In the records below, how many lines hold the word "check"? Give only the number.

· · · ·

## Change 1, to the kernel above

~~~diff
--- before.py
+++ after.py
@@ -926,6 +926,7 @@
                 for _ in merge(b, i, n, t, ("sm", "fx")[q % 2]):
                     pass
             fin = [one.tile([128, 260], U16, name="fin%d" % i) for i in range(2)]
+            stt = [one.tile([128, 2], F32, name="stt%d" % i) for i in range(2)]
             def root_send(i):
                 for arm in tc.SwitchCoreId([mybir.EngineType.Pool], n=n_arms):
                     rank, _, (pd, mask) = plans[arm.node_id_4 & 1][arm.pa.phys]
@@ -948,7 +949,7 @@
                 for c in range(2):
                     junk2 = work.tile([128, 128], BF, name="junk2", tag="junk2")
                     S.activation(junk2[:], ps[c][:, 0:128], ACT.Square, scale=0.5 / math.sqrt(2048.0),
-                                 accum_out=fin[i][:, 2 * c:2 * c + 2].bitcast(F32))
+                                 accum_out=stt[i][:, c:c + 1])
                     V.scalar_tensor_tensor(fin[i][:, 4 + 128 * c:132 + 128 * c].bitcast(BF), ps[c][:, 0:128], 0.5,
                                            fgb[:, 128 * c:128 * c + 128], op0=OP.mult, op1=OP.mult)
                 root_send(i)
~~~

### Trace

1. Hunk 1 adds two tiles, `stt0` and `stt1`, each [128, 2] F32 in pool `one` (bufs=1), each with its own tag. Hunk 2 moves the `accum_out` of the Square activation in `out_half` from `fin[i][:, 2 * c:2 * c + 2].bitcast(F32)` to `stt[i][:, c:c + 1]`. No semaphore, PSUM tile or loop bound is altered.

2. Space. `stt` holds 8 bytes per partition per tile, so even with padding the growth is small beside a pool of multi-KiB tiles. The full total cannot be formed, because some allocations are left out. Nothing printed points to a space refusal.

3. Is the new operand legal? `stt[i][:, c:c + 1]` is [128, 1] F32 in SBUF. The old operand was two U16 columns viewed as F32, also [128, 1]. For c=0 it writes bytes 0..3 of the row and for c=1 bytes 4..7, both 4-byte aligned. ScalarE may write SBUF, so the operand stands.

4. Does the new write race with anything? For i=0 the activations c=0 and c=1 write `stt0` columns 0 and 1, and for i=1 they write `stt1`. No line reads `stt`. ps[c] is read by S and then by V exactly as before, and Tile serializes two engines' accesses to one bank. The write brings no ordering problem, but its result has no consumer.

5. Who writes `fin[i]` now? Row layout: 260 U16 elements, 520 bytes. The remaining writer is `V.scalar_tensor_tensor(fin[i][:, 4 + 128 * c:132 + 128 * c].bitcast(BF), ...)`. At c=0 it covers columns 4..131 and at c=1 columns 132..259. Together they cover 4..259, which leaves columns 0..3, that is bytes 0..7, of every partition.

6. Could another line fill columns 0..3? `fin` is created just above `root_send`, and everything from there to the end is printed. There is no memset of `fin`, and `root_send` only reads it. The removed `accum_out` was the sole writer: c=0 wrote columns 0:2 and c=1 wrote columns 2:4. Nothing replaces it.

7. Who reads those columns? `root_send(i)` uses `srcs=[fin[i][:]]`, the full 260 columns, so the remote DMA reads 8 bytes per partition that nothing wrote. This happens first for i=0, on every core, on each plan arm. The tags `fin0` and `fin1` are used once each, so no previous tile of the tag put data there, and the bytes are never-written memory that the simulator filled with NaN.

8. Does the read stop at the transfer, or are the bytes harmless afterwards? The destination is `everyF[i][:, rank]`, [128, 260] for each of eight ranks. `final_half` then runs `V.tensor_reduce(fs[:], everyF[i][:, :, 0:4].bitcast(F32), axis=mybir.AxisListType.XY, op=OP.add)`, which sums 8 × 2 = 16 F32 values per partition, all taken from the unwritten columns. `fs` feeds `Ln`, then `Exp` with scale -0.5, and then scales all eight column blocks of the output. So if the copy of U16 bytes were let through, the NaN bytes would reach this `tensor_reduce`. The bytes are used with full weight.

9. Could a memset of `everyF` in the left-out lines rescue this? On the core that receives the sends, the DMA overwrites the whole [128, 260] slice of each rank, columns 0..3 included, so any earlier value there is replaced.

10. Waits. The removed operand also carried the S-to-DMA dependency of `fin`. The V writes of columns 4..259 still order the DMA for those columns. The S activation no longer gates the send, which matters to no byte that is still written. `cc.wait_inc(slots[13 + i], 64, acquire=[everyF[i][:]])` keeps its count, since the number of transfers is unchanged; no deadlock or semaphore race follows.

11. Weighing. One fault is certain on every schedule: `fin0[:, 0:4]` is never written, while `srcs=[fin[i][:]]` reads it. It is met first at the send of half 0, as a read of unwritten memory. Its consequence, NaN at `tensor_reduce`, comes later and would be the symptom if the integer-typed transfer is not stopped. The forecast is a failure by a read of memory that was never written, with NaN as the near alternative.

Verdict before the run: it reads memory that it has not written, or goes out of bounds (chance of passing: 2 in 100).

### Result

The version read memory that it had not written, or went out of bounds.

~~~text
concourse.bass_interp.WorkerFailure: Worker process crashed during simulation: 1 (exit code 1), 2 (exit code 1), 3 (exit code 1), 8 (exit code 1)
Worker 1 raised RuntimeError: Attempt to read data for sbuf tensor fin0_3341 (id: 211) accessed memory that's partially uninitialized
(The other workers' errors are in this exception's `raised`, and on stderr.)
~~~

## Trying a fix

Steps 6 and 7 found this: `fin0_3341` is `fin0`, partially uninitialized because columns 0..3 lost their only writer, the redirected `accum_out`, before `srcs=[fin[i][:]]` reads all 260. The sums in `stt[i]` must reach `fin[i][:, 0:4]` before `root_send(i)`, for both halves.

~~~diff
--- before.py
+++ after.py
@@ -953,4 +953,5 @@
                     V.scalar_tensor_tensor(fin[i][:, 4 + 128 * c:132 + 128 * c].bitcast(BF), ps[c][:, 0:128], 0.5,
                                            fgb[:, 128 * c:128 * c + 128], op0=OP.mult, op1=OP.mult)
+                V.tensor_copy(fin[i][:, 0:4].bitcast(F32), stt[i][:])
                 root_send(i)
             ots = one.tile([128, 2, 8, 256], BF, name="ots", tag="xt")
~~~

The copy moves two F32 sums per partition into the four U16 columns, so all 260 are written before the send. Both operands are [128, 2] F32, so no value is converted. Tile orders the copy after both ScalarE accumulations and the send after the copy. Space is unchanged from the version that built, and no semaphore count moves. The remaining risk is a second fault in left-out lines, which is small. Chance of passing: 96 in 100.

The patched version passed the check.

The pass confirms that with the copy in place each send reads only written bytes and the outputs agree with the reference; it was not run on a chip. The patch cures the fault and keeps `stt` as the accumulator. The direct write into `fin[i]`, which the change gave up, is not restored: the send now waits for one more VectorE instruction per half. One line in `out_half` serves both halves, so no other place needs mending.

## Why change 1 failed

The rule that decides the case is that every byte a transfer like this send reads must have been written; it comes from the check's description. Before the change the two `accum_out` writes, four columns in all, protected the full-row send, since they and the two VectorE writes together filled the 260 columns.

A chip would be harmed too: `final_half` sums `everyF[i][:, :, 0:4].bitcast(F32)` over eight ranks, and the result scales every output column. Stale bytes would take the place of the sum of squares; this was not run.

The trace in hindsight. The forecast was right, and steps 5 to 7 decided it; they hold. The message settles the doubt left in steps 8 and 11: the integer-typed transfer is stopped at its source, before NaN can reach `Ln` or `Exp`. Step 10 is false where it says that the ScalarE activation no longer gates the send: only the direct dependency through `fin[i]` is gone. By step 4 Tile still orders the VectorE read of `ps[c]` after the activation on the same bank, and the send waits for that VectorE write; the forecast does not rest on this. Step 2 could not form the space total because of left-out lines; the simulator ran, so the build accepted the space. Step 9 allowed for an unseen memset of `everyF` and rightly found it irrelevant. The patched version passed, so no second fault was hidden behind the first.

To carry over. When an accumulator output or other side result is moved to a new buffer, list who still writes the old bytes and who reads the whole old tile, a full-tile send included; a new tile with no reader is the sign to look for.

· · · ·

Response for this exercise – 2